WHAT IS REQUIRED — Beginning at the line containing "- The early" in the material below and ending at the line containing "does all pooling", return each line exactly and add nothing.

+---+

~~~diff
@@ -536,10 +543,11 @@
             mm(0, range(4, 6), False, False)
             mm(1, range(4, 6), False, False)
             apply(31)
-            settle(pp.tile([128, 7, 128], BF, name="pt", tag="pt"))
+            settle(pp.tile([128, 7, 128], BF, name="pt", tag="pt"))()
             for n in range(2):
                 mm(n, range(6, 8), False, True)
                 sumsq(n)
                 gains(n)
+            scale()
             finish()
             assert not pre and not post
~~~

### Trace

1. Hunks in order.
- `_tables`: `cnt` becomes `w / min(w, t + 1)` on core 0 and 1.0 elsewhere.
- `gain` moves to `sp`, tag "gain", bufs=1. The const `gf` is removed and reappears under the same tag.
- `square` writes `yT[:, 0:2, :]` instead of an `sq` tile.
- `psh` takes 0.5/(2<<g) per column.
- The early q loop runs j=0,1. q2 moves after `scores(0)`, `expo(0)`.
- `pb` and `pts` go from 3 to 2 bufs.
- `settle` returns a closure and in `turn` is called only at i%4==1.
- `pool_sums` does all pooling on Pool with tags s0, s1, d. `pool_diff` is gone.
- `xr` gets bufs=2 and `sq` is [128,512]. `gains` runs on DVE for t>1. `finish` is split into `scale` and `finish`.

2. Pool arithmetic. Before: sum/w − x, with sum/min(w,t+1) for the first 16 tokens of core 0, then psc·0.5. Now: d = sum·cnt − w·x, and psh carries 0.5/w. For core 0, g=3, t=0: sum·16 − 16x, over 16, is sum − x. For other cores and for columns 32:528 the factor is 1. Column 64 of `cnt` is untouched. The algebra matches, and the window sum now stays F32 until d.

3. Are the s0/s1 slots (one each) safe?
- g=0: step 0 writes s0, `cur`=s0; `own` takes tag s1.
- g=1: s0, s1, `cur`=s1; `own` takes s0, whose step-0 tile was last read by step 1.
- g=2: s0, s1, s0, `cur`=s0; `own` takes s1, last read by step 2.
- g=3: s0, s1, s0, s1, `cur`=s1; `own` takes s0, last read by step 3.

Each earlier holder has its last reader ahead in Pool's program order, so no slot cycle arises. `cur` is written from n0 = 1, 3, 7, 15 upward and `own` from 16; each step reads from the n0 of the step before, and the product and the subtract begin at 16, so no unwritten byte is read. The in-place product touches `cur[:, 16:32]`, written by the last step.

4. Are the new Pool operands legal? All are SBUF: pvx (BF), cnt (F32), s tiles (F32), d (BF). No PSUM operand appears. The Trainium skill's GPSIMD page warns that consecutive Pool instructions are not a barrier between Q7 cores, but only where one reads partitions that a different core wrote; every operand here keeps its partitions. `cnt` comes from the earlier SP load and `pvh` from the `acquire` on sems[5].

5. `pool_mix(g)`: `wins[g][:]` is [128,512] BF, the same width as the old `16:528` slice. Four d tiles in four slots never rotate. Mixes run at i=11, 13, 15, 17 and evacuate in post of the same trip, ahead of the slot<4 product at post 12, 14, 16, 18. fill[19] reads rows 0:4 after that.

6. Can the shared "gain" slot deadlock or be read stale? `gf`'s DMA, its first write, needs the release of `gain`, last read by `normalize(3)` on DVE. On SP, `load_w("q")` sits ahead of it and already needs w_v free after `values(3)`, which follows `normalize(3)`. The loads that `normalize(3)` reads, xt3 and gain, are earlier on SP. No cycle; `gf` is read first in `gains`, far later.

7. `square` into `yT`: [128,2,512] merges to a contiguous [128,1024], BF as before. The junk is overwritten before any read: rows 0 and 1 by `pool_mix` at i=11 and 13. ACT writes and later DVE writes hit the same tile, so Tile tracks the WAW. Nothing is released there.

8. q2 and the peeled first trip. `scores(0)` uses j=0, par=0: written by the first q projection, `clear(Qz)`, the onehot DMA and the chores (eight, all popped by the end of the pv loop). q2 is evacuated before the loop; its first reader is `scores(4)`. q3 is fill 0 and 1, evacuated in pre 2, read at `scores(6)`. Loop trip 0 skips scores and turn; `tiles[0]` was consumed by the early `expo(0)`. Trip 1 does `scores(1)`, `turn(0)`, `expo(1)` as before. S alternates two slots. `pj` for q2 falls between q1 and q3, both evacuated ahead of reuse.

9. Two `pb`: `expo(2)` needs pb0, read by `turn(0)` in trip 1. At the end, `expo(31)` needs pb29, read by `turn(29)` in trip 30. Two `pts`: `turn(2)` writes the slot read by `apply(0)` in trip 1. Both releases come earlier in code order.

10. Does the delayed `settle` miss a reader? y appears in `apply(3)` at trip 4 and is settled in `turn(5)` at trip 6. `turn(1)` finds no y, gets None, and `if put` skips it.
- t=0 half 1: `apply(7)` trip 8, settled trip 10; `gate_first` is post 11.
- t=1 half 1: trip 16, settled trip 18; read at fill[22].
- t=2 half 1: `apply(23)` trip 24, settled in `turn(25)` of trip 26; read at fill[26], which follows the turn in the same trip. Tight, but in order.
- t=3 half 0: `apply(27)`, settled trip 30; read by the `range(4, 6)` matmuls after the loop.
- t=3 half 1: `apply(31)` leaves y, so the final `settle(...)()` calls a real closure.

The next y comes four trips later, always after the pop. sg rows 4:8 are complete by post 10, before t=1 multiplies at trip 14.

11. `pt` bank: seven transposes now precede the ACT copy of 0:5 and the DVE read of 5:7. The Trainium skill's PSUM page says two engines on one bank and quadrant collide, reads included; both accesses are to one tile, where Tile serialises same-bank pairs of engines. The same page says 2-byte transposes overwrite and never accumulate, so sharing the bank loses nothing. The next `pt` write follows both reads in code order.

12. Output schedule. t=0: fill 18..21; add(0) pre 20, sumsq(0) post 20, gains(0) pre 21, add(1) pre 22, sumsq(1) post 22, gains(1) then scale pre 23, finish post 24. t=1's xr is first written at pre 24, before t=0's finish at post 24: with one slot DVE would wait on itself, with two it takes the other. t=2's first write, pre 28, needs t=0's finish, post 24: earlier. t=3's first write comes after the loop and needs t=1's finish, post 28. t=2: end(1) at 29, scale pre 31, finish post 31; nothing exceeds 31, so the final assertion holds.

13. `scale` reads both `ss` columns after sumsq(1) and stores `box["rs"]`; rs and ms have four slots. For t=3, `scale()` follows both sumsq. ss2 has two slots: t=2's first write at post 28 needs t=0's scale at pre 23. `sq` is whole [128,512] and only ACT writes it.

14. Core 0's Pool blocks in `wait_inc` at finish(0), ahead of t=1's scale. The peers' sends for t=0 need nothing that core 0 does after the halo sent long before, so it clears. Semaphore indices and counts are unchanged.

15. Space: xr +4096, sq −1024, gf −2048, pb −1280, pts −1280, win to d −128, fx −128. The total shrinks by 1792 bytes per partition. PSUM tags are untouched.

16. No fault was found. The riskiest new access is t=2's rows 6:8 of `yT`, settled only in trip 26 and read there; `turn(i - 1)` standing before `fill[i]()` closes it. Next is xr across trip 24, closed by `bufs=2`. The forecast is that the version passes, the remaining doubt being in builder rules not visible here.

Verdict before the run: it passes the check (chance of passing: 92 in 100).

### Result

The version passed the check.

+---+

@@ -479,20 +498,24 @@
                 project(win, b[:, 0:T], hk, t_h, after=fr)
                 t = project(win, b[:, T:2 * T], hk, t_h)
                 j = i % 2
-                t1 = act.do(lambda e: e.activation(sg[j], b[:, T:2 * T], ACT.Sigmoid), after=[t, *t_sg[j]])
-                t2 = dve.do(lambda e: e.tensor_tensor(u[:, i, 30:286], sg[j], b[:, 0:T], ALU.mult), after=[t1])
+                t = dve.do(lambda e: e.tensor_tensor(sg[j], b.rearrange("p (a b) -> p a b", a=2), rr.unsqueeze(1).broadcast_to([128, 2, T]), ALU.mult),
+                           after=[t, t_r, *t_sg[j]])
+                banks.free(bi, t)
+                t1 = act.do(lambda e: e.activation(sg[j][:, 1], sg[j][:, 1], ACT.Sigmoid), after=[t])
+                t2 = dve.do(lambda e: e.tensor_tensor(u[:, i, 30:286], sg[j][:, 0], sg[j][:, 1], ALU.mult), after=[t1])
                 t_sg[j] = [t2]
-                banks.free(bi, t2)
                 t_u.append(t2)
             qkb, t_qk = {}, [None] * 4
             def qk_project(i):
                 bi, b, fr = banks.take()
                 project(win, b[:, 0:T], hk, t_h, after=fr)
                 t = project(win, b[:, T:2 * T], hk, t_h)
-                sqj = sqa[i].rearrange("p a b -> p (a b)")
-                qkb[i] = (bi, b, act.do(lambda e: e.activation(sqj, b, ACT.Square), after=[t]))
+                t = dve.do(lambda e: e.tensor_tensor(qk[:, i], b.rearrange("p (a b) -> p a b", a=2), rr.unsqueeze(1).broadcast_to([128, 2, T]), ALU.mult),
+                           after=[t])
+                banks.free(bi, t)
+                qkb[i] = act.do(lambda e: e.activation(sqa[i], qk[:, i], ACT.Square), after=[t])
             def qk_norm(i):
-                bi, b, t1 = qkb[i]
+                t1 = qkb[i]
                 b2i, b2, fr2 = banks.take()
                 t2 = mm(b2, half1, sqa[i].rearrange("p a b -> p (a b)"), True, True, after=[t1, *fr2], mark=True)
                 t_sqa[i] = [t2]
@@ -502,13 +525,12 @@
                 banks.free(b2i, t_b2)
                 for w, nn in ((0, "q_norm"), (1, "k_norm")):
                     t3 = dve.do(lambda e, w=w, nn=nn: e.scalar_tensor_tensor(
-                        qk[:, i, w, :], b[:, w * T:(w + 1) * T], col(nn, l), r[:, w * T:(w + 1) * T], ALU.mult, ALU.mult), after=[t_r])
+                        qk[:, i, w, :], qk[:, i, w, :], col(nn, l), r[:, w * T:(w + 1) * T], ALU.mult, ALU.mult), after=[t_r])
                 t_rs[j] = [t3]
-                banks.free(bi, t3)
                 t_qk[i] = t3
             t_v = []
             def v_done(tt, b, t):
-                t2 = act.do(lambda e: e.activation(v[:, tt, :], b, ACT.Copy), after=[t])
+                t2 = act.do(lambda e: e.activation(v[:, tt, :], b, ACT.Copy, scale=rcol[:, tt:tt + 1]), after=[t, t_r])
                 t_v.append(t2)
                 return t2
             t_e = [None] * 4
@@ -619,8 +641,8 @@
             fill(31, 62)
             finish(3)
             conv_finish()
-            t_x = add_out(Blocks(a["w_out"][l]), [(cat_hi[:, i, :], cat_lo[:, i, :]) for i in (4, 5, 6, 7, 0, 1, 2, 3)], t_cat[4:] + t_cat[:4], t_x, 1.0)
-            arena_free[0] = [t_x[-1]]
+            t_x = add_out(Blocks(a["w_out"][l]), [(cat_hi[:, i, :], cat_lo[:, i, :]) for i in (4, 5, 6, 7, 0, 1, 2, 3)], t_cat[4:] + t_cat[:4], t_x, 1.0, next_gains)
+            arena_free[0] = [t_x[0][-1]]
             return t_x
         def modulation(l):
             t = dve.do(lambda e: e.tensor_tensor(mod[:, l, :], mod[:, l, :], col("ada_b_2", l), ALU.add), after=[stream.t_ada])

+---+

RESPONSE —
- The early q loop runs j=0,1. q2 moves after `scores(0)`, `expo(0)`.
- `pb` and `pts` go from 3 to 2 bufs.
- `settle` returns a closure and in `turn` is called only at i%4==1.
- `pool_sums` does all pooling on Pool with tags s0, s1, d. `pool_diff` is gone.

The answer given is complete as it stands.